The answer should contain all of the records below, each one copied word for word.

**Given information:**
● ● ●

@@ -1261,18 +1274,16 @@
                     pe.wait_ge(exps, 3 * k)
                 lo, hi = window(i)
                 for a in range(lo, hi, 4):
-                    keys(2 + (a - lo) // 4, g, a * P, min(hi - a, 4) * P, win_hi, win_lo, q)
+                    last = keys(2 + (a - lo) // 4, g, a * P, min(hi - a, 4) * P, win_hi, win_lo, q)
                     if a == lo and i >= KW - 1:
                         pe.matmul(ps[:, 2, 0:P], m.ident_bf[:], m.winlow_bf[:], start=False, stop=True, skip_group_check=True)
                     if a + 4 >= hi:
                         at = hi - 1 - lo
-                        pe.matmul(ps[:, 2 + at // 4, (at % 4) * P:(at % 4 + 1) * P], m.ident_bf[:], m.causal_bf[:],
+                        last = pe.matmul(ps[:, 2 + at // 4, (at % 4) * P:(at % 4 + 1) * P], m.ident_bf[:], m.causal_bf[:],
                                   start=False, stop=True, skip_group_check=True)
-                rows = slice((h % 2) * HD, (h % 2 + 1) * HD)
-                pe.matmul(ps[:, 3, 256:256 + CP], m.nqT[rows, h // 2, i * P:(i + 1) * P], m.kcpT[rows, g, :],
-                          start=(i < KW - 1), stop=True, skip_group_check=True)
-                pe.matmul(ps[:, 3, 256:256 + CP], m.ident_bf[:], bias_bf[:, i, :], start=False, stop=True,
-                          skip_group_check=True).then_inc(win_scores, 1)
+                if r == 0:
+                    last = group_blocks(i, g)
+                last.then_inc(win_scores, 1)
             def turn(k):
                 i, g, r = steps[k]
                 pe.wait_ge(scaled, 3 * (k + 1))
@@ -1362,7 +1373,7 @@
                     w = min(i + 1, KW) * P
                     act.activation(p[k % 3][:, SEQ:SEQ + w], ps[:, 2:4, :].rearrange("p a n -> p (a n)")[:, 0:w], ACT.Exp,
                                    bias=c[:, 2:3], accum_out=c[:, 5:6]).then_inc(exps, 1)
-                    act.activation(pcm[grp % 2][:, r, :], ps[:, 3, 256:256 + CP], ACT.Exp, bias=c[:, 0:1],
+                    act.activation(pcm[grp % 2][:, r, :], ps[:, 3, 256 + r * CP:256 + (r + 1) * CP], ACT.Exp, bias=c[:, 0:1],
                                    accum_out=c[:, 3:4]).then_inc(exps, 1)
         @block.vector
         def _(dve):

● ● ●

**Response box:**
@@ -1261,18 +1274,16 @@
                     pe.wait_ge(exps, 3 * k)
                 lo, hi = window(i)
                 for a in range(lo, hi, 4):
-                    keys(2 + (a - lo) // 4, g, a * P, min(hi - a, 4) * P, win_hi, win_lo, q)
+                    last = keys(2 + (a - lo) // 4, g, a * P, min(hi - a, 4) * P, win_hi, win_lo, q)
                     if a == lo and i >= KW - 1:
                         pe.matmul(ps[:, 2, 0:P], m.ident_bf[:], m.winlow_bf[:], start=False, stop=True, skip_group_check=True)
                     if a + 4 >= hi:
                         at = hi - 1 - lo
-                        pe.matmul(ps[:, 2 + at // 4, (at % 4) * P:(at % 4 + 1) * P], m.ident_bf[:], m.causal_bf[:],
+                        last = pe.matmul(ps[:, 2 + at // 4, (at % 4) * P:(at % 4 + 1) * P], m.ident_bf[:], m.causal_bf[:],
                                   start=False, stop=True, skip_group_check=True)
-                rows = slice((h % 2) * HD, (h % 2 + 1) * HD)
-                pe.matmul(ps[:, 3, 256:256 + CP], m.nqT[rows, h // 2, i * P:(i + 1) * P], m.kcpT[rows, g, :],
-                          start=(i < KW - 1), stop=True, skip_group_check=True)
-                pe.matmul(ps[:, 3, 256:256 + CP], m.ident_bf[:], bias_bf[:, i, :], start=False, stop=True,
-                          skip_group_check=True).then_inc(win_scores, 1)
+                if r == 0:
+                    last = group_blocks(i, g)
+                last.then_inc(win_scores, 1)
             def turn(k):
                 i, g, r = steps[k]
                 pe.wait_ge(scaled, 3 * (k + 1))
@@ -1362,7 +1373,7 @@
                     w = min(i + 1, KW) * P
                     act.activation(p[k % 3][:, SEQ:SEQ + w], ps[:, 2:4, :].rearrange("p a n -> p (a n)")[:, 0:w], ACT.Exp,
                                    bias=c[:, 2:3], accum_out=c[:, 5:6]).then_inc(exps, 1)
-                    act.activation(pcm[grp % 2][:, r, :], ps[:, 3, 256:256 + CP], ACT.Exp, bias=c[:, 0:1],
+                    act.activation(pcm[grp % 2][:, r, :], ps[:, 3, 256 + r * CP:256 + (r + 1) * CP], ACT.Exp, bias=c[:, 0:1],
                                    accum_out=c[:, 3:4]).then_inc(exps, 1)
         @block.vector
         def _(dve):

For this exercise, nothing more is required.